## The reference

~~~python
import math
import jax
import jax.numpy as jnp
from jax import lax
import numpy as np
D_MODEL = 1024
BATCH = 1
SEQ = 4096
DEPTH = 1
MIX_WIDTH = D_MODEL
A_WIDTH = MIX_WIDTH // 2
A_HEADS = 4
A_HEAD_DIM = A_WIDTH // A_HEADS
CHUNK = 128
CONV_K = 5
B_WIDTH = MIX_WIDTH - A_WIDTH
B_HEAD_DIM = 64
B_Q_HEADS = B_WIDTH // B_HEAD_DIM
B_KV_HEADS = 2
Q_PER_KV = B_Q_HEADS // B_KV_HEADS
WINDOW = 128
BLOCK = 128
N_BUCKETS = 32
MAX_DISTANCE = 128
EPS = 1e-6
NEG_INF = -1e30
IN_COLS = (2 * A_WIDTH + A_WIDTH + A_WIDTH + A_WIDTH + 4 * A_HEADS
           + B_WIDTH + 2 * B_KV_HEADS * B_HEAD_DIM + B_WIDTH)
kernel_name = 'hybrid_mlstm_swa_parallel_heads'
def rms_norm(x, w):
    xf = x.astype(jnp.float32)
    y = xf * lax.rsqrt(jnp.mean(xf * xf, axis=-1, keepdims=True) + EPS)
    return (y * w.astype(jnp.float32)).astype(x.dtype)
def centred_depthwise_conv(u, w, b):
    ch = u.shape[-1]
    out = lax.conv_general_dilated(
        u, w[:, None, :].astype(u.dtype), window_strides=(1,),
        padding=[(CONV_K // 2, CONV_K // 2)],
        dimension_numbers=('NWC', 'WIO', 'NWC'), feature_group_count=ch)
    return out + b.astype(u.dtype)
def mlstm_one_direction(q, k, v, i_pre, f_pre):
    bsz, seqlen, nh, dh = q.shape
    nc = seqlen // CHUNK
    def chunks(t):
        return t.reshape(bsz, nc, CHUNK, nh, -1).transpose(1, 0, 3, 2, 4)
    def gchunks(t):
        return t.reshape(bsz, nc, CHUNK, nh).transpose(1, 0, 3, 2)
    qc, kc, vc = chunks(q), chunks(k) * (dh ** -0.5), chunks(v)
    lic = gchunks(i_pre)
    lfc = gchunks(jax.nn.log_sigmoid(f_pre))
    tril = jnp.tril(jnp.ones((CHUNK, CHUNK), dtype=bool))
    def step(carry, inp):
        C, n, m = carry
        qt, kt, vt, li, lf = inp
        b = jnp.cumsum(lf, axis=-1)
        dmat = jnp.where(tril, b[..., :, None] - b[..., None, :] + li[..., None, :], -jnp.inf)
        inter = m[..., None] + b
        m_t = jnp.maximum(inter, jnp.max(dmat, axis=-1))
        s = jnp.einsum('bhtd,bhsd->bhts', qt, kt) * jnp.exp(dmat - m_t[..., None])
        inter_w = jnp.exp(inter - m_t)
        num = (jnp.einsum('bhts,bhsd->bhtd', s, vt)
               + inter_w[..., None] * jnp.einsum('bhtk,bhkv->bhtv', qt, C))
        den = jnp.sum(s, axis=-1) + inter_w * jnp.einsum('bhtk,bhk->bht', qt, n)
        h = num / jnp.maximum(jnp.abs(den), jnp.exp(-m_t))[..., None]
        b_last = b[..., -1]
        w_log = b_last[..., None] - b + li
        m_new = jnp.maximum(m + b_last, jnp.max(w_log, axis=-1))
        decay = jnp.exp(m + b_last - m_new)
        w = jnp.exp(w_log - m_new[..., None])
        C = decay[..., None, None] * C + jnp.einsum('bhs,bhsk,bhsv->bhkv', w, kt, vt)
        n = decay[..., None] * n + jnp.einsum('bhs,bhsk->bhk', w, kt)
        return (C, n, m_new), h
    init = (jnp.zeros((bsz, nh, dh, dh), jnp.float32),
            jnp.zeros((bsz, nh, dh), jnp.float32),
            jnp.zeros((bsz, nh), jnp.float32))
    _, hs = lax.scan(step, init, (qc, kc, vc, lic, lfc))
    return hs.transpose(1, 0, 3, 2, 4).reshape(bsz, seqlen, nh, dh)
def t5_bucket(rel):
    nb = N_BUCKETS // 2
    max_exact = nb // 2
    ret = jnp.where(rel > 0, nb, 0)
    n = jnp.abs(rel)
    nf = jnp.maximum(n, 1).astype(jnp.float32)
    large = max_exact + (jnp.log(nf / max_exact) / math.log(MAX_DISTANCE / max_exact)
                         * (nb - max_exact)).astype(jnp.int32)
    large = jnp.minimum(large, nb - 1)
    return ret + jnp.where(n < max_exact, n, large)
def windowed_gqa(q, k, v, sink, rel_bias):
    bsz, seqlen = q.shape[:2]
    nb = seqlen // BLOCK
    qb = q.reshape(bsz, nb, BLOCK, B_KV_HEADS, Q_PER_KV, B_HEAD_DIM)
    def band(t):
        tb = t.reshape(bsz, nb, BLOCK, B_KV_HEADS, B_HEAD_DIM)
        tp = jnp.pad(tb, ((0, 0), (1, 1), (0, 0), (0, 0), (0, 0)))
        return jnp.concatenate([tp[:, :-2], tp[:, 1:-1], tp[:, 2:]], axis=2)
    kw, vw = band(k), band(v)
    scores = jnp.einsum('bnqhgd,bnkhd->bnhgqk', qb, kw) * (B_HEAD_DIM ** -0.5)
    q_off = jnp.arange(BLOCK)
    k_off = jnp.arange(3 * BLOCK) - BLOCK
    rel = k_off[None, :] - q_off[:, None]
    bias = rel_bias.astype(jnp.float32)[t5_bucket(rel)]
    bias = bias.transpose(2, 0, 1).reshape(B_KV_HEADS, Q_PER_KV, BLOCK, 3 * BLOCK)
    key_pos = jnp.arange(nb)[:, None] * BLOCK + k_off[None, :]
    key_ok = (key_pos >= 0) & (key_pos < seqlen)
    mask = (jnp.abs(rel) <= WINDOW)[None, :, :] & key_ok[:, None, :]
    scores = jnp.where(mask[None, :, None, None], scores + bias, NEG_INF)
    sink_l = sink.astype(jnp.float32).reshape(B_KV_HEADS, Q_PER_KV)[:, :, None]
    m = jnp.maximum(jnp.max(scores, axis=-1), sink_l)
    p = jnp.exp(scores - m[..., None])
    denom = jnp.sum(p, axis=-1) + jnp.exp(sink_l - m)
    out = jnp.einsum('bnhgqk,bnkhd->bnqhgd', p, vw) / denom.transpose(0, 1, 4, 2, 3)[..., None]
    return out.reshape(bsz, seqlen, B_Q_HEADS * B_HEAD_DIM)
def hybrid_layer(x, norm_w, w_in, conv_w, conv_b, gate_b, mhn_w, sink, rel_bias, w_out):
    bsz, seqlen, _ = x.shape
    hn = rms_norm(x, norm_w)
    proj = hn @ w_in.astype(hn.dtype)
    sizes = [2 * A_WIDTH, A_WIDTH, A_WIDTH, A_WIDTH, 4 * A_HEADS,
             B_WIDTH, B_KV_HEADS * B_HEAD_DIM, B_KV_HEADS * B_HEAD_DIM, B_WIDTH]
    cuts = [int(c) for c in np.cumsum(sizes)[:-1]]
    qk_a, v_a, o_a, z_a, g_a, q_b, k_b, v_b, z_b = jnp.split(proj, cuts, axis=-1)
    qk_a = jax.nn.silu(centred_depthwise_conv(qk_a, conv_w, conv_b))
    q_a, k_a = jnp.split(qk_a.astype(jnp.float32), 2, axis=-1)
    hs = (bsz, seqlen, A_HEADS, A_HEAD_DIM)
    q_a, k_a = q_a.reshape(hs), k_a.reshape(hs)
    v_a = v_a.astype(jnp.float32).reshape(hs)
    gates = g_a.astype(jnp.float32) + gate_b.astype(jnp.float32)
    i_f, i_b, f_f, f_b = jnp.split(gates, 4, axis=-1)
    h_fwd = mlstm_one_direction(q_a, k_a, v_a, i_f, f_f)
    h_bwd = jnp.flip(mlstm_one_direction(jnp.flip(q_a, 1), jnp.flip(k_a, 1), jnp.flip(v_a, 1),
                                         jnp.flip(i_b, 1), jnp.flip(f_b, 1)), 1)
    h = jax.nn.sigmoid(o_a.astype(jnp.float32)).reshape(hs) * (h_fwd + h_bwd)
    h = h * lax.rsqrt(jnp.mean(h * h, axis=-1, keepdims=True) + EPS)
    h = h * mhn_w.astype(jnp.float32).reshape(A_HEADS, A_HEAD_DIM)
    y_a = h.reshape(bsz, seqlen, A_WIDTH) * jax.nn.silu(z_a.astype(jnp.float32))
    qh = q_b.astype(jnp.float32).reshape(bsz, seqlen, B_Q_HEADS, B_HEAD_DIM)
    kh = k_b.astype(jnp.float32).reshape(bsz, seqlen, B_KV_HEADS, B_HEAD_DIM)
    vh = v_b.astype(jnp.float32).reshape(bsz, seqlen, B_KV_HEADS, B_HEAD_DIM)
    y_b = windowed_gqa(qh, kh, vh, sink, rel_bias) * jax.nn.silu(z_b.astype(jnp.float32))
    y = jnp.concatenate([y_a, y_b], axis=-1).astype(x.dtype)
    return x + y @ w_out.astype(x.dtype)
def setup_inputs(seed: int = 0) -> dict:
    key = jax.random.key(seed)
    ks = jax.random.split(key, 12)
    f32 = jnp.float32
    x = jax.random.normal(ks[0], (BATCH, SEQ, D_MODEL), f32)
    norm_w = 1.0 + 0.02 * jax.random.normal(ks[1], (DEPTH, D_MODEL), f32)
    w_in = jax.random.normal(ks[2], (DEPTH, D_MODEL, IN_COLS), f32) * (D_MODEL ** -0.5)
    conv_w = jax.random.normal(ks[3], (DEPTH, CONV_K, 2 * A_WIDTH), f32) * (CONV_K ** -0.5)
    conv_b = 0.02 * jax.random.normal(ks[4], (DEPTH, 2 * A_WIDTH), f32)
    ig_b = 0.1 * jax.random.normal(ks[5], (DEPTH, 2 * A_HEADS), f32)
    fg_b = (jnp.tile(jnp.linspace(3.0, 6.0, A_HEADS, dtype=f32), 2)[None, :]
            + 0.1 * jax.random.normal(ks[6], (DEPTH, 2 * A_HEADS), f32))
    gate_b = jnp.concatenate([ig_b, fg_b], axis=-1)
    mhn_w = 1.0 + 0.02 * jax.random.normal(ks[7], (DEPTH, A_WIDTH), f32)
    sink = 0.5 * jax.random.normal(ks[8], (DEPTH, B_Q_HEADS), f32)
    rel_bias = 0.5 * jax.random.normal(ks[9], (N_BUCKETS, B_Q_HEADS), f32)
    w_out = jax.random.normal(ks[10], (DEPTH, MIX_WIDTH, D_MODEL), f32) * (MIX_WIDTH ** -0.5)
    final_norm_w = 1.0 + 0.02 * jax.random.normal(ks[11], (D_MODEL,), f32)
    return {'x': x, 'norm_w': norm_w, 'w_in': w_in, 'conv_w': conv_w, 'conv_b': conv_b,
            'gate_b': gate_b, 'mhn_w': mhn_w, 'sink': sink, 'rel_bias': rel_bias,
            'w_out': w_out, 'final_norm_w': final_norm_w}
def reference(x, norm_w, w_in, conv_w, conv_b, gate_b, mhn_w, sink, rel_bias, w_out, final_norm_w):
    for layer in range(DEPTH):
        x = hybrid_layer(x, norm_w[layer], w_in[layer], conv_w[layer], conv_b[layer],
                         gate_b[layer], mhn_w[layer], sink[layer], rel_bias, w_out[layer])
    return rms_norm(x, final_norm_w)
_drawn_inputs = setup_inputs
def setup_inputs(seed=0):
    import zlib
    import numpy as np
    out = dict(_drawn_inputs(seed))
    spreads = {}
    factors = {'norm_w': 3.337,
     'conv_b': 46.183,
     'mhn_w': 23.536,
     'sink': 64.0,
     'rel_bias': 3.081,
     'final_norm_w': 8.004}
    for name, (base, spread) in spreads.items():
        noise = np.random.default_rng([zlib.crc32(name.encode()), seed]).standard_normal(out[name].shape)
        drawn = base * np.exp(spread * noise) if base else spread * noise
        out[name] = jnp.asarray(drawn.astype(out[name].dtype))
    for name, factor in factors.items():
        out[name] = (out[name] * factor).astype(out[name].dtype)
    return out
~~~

Work item:
Quote the listing above, but only from the line that shows "sizes = [2 *" through the line that shows "i_f, i_b, f_f, f_b".

Exercise solution:
    sizes = [2 * A_WIDTH, A_WIDTH, A_WIDTH, A_WIDTH, 4 * A_HEADS,
             B_WIDTH, B_KV_HEADS * B_HEAD_DIM, B_KV_HEADS * B_HEAD_DIM, B_WIDTH]
    cuts = [int(c) for c in np.cumsum(sizes)[:-1]]
    qk_a, v_a, o_a, z_a, g_a, q_b, k_b, v_b, z_b = jnp.split(proj, cuts, axis=-1)
    qk_a = jax.nn.silu(centred_depthwise_conv(qk_a, conv_w, conv_b))
    q_a, k_a = jnp.split(qk_a.astype(jnp.float32), 2, axis=-1)
    hs = (bsz, seqlen, A_HEADS, A_HEAD_DIM)
    q_a, k_a = q_a.reshape(hs), k_a.reshape(hs)
    v_a = v_a.astype(jnp.float32).reshape(hs)
    gates = g_a.astype(jnp.float32) + gate_b.astype(jnp.float32)
    i_f, i_b, f_f, f_b = jnp.split(gates, 4, axis=-1)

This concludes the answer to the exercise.